• **Requirement**
Your response should contain every line from the data below that holds the string "this".

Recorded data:
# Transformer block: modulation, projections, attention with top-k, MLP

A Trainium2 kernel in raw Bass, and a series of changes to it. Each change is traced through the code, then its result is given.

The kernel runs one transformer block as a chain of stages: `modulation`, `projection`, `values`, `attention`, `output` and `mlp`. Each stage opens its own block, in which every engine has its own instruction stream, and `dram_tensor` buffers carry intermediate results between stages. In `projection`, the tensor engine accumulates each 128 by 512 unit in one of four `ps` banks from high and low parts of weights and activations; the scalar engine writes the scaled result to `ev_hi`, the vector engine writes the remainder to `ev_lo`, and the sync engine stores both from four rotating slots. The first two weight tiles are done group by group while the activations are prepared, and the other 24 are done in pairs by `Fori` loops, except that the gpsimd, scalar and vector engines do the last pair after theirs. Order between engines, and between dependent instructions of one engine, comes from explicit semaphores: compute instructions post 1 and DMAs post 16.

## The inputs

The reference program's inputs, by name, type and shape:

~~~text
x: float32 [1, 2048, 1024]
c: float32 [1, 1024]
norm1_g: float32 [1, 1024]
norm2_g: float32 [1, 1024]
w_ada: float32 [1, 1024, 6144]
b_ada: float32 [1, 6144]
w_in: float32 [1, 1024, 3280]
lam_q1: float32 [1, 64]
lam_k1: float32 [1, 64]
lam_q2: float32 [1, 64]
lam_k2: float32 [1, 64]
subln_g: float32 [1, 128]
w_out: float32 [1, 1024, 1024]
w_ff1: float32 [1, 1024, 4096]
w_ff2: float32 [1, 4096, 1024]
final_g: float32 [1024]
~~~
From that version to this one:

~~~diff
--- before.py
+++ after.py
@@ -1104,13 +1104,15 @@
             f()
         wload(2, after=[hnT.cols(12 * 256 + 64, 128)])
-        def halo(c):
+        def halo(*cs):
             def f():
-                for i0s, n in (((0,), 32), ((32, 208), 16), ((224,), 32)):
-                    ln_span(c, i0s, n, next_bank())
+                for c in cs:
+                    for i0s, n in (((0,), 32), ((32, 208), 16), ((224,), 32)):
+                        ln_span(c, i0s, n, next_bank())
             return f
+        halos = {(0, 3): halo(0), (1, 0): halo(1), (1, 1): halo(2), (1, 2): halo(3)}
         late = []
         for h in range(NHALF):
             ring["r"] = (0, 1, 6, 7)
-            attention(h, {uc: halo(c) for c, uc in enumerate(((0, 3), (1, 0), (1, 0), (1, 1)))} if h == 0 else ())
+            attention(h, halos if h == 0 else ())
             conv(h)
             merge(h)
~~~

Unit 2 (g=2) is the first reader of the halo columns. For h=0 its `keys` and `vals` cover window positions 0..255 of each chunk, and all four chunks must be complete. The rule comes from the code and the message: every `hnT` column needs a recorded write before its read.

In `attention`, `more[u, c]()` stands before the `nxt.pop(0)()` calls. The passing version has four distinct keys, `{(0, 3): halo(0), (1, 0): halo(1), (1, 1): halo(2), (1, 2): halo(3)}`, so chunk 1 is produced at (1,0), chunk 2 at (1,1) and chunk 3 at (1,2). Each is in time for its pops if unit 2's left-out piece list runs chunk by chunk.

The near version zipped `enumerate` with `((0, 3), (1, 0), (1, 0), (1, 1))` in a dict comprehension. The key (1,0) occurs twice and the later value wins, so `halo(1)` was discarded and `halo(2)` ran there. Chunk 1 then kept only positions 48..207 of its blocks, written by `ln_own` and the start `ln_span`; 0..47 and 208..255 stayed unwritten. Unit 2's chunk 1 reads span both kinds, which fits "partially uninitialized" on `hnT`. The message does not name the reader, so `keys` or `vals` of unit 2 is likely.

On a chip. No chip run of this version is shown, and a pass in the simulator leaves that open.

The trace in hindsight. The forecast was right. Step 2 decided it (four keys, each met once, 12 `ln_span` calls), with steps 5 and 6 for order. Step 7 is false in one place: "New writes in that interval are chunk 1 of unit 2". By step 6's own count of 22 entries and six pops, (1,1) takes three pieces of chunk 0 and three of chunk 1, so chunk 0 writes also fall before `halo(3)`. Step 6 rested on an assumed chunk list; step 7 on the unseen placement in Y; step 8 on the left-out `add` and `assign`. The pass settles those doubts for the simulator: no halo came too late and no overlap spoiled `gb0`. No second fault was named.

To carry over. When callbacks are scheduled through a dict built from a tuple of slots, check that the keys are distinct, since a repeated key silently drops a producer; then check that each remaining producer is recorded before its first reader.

• **Final answer**
From that version to this one:
On a chip. No chip run of this version is shown, and a pass in the simulator leaves that open.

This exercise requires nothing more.